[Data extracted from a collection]
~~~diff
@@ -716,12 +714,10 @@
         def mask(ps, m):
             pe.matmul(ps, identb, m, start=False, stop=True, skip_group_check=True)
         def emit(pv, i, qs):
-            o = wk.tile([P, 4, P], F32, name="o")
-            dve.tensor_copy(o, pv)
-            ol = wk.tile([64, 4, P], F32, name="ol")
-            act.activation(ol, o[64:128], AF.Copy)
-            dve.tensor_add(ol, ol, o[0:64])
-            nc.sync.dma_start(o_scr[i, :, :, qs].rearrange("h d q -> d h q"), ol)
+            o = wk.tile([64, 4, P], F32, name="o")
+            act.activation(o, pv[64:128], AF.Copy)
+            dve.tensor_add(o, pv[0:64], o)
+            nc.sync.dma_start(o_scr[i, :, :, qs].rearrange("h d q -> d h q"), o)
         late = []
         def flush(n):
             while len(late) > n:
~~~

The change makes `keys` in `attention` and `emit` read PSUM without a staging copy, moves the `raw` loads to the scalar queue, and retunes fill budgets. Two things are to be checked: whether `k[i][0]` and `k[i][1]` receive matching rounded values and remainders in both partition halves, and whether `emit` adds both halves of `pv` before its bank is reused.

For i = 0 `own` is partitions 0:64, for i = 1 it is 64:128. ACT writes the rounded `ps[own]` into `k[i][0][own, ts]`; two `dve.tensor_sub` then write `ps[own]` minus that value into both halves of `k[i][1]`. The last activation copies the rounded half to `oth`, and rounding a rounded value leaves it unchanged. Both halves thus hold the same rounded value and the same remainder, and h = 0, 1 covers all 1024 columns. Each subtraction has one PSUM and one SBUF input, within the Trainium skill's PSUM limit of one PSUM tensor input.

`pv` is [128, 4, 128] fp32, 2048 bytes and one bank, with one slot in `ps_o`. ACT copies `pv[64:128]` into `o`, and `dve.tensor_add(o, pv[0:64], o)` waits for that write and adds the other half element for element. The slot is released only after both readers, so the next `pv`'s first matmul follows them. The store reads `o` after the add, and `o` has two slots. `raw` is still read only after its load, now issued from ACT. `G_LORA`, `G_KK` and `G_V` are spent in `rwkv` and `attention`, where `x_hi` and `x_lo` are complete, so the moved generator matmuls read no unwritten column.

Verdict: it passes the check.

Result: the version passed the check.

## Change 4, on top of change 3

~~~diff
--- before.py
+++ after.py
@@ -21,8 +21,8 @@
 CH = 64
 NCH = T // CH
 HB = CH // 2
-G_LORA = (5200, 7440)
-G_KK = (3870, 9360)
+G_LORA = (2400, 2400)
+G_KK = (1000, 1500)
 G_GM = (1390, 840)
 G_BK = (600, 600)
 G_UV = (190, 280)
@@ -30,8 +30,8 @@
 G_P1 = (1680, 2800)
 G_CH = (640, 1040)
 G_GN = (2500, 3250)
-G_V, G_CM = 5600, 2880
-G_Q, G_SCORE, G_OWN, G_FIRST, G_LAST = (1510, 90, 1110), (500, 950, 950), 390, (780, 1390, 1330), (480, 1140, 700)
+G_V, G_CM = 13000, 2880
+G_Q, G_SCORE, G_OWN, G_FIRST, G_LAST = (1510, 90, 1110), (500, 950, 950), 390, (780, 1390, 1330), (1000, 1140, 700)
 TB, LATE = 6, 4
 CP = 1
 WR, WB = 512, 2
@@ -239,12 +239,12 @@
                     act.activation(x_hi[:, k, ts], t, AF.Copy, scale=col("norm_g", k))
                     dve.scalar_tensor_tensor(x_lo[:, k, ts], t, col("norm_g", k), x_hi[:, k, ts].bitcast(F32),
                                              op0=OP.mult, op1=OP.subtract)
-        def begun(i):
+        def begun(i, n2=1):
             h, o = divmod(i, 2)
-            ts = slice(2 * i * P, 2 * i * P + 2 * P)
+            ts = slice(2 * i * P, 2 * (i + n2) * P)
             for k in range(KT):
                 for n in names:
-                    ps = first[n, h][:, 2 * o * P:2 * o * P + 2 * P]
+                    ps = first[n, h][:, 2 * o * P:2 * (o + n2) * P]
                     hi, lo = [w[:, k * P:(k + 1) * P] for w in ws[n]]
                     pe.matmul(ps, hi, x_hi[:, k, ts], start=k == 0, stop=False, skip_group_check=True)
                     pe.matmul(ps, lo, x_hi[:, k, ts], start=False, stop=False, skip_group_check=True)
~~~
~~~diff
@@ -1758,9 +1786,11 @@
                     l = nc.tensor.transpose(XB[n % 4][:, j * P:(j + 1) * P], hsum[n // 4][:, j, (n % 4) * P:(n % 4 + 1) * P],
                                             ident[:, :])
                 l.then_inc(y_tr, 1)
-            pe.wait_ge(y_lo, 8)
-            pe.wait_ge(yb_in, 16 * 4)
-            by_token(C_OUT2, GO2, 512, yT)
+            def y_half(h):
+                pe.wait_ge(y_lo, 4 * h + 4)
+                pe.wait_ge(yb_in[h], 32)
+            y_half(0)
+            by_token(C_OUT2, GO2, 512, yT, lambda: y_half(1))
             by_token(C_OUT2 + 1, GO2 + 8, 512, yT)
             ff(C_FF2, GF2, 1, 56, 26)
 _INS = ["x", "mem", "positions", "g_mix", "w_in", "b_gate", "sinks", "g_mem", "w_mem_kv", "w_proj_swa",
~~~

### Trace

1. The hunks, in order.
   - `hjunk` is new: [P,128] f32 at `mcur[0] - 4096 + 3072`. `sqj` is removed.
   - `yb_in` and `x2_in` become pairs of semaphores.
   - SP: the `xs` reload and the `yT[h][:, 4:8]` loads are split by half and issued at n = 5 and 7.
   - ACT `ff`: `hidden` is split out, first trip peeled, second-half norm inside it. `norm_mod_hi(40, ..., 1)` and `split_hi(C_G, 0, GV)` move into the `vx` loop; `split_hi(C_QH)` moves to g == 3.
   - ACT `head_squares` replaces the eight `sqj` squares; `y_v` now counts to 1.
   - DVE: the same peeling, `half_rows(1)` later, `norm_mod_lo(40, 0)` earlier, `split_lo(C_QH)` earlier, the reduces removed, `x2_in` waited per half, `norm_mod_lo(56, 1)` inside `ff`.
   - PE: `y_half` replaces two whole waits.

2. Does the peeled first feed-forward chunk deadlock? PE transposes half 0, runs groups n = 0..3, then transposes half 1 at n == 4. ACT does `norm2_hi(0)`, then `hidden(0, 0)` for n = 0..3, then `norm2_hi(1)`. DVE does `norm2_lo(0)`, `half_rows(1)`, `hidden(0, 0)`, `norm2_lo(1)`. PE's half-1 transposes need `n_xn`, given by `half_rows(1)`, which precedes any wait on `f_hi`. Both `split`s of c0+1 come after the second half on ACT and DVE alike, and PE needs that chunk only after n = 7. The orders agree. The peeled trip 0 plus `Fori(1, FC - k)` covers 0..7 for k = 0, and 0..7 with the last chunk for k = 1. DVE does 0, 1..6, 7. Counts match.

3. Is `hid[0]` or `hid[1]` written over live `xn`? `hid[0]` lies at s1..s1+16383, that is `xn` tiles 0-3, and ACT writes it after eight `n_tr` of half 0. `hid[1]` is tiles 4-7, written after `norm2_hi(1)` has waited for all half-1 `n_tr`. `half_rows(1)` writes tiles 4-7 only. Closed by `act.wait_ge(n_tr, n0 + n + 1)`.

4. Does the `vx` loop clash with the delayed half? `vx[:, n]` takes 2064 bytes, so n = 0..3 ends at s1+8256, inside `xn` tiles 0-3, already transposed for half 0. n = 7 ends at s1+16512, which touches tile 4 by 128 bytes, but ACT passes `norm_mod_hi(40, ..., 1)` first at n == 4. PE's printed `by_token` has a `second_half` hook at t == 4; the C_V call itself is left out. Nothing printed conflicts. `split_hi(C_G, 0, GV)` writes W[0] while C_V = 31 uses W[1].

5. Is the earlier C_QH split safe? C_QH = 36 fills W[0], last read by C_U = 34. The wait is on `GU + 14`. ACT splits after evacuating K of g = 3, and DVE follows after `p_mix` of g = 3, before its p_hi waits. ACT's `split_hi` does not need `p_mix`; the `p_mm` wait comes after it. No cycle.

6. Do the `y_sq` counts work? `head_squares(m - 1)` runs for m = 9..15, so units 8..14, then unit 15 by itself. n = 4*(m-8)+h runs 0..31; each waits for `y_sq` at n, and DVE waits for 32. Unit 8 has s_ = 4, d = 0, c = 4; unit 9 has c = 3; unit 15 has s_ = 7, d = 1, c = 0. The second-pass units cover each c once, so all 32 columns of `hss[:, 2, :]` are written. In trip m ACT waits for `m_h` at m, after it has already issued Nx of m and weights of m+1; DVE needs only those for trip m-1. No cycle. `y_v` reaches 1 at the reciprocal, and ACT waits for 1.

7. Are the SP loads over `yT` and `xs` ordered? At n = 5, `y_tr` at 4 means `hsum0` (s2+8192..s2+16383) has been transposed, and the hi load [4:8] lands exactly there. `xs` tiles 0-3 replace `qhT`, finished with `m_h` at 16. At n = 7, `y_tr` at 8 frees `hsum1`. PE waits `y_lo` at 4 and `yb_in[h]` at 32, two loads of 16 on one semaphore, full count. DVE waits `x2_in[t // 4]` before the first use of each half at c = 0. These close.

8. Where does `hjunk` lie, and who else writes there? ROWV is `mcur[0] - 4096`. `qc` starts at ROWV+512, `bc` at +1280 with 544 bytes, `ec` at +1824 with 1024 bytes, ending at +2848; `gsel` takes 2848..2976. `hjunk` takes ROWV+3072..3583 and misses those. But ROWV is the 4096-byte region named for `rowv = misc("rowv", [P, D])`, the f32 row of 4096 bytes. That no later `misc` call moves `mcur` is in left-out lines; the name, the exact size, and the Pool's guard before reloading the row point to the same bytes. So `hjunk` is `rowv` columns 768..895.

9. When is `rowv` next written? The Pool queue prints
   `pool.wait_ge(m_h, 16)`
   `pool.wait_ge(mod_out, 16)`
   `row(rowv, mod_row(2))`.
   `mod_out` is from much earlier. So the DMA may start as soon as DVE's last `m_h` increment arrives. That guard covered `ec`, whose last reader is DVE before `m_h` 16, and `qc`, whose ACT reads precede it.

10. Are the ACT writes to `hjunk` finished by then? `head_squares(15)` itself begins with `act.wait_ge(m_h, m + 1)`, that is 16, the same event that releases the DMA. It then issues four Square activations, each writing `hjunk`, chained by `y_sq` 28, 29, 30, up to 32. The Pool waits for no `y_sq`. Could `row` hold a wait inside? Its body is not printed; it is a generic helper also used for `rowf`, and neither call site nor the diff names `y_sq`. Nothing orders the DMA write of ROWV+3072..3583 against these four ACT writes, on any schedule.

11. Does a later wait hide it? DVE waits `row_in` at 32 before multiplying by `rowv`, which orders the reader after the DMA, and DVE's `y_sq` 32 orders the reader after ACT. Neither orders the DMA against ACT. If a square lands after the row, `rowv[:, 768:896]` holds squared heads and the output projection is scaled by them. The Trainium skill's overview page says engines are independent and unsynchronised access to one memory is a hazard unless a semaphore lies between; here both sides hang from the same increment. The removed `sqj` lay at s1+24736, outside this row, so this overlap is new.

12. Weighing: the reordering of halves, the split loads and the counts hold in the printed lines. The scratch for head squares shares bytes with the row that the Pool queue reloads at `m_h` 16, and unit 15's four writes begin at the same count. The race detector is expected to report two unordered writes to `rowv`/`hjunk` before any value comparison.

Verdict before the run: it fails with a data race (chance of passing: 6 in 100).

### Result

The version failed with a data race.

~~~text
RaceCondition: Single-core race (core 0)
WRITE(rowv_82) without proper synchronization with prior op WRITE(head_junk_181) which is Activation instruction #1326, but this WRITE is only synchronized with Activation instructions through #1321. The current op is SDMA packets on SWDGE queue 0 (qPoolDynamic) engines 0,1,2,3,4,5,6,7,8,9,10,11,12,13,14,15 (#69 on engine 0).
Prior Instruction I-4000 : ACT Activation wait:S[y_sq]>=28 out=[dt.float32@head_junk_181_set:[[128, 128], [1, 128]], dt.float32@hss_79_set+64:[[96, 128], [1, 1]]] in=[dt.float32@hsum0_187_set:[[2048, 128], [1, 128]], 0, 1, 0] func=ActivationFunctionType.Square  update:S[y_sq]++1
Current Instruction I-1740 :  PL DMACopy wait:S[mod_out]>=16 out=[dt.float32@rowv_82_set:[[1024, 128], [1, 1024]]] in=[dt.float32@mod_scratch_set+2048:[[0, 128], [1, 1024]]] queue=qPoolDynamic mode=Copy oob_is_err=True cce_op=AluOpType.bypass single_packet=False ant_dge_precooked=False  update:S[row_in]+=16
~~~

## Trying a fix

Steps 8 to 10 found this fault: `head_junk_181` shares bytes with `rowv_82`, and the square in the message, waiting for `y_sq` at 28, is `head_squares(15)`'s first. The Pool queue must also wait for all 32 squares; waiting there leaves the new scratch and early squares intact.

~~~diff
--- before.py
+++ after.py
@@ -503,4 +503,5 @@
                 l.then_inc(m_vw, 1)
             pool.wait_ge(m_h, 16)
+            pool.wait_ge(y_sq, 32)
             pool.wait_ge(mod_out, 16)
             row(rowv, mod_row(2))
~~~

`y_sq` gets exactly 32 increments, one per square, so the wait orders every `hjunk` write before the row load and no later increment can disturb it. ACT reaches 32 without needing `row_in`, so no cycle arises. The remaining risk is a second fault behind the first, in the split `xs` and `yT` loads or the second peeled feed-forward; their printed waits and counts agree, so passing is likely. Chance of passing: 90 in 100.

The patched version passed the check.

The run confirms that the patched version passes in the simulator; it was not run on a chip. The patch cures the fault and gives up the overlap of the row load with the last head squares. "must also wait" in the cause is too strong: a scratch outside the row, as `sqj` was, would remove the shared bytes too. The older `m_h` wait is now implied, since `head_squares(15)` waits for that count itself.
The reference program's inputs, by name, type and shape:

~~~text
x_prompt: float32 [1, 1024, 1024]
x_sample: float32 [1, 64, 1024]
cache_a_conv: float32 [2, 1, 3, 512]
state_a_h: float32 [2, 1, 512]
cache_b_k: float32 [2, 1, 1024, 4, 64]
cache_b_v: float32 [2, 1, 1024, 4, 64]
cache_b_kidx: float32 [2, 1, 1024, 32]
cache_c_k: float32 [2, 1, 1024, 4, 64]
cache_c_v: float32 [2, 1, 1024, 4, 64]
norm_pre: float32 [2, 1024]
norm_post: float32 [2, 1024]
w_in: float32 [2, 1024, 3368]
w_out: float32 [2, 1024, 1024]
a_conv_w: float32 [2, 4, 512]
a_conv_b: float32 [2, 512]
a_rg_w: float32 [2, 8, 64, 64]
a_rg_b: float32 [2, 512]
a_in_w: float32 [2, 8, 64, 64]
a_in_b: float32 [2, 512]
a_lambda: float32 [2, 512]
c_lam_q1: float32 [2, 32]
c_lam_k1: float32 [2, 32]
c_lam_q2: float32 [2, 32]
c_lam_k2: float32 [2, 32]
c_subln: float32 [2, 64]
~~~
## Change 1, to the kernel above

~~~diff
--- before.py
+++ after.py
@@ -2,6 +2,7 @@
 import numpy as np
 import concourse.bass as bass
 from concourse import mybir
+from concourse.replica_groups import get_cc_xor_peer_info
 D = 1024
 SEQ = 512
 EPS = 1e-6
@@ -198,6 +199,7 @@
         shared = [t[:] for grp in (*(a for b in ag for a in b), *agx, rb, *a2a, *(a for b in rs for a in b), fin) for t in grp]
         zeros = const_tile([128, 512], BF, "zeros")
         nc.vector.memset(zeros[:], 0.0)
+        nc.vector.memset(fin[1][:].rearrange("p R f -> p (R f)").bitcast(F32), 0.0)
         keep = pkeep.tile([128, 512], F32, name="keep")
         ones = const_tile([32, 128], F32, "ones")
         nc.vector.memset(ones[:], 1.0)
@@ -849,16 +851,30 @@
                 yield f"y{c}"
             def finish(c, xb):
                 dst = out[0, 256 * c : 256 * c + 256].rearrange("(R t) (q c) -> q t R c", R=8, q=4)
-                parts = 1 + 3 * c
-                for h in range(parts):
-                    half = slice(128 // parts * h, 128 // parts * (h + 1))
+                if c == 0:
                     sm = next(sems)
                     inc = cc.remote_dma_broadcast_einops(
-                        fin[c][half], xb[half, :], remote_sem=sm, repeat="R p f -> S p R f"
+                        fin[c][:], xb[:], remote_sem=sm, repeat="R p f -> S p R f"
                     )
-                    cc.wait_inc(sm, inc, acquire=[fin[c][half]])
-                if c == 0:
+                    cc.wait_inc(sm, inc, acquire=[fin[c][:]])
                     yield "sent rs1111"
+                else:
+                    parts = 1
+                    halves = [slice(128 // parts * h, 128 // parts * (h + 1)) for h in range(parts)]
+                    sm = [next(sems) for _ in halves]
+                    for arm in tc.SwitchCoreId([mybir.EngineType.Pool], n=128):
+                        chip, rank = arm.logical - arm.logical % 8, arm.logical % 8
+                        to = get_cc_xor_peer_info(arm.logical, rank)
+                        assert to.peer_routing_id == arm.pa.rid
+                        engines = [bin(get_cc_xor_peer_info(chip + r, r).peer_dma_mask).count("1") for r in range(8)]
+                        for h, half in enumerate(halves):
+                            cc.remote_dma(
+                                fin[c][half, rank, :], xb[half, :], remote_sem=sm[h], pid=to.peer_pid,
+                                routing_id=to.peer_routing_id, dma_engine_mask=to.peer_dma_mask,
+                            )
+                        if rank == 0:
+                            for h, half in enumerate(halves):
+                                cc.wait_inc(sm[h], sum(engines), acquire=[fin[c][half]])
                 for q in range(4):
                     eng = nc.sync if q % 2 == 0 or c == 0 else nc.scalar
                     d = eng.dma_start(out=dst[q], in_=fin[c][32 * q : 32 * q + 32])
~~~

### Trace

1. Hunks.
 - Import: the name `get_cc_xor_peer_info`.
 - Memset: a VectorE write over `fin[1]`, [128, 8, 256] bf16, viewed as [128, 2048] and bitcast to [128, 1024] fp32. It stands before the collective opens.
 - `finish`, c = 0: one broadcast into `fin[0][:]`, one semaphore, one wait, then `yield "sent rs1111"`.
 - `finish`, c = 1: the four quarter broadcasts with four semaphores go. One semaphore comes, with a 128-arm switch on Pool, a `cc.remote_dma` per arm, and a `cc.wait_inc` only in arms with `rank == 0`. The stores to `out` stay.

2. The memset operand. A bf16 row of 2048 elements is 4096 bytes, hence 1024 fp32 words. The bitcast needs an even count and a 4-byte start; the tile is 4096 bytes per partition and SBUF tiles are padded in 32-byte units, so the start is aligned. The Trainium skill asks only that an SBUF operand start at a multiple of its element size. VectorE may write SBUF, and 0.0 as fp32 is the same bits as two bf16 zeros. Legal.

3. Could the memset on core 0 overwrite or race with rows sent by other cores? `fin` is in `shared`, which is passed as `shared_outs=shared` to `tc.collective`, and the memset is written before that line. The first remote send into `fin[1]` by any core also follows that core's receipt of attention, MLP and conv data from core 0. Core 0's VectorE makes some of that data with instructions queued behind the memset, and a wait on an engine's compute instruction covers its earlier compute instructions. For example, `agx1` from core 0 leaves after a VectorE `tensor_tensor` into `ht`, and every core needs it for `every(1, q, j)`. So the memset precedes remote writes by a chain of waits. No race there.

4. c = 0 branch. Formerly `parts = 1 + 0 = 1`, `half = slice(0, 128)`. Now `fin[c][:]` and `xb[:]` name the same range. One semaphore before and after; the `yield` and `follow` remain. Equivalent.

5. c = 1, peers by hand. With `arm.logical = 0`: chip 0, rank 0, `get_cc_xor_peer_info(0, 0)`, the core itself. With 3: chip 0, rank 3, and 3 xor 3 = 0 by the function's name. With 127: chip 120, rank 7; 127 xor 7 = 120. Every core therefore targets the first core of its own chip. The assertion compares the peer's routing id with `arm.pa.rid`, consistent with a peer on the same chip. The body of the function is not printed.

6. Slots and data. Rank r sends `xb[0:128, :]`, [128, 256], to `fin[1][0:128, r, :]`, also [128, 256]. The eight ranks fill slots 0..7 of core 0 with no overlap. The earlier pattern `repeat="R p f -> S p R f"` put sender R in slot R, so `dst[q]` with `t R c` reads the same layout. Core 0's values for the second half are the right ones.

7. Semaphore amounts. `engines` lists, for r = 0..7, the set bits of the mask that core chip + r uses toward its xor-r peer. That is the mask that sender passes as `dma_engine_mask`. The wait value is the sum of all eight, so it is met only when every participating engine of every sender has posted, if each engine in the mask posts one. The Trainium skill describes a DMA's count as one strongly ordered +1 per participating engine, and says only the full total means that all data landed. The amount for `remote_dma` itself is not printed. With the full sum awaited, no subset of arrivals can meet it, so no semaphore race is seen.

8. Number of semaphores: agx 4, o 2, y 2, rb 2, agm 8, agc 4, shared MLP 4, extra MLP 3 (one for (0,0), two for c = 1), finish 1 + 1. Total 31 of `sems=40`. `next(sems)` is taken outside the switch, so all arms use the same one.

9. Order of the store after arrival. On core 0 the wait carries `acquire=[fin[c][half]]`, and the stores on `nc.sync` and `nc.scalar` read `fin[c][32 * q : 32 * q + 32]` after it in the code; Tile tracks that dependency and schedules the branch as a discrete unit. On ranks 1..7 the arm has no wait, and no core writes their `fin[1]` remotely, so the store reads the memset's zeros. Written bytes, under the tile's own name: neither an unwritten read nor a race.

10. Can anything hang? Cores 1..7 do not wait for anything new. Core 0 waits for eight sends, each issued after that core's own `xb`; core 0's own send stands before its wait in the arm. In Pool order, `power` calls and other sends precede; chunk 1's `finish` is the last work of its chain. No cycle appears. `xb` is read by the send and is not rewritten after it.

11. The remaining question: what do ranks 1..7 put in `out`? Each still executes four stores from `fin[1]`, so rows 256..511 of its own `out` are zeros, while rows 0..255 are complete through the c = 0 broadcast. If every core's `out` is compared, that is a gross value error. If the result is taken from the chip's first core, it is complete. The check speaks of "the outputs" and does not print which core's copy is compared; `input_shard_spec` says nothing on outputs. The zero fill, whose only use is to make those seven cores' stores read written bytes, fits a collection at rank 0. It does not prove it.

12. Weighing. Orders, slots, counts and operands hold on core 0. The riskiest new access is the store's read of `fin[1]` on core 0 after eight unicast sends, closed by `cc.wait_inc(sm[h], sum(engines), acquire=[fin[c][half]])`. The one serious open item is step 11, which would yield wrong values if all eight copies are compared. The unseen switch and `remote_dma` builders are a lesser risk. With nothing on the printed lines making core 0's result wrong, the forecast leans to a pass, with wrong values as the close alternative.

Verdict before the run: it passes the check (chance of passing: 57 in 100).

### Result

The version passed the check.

▶ Description of the task:
Look above for the line that contains "Verdict before the run: it fails". Starting there, transcribe every line exactly until you have copied the line that contains "Current Instruction I-1740".

▶ Written answer:
Verdict before the run: it fails with a data race (chance of passing: 6 in 100).

### Result

The version failed with a data race.

~~~text
RaceCondition: Single-core race (core 0)
WRITE(rowv_82) without proper synchronization with prior op WRITE(head_junk_181) which is Activation instruction #1326, but this WRITE is only synchronized with Activation instructions through #1321. The current op is SDMA packets on SWDGE queue 0 (qPoolDynamic) engines 0,1,2,3,4,5,6,7,8,9,10,11,12,13,14,15 (#69 on engine 0).
Prior Instruction I-4000 : ACT Activation wait:S[y_sq]>=28 out=[dt.float32@head_junk_181_set:[[128, 128], [1, 128]], dt.float32@hss_79_set+64:[[96, 128], [1, 1]]] in=[dt.float32@hsum0_187_set:[[2048, 128], [1, 128]], 0, 1, 0] func=ActivationFunctionType.Square  update:S[y_sq]++1
Current Instruction I-1740 :  PL DMACopy wait:S[mod_out]>=16 out=[dt.float32@rowv_82_set:[[1024, 128], [1, 1024]]] in=[dt.float32@mod_scratch_set+2048:[[0, 128], [1, 1024]]] queue=qPoolDynamic mode=Copy oob_is_err=True cce_op=AluOpType.bypass single_packet=False ant_dge_precooked=False  update:S[row_in]+=16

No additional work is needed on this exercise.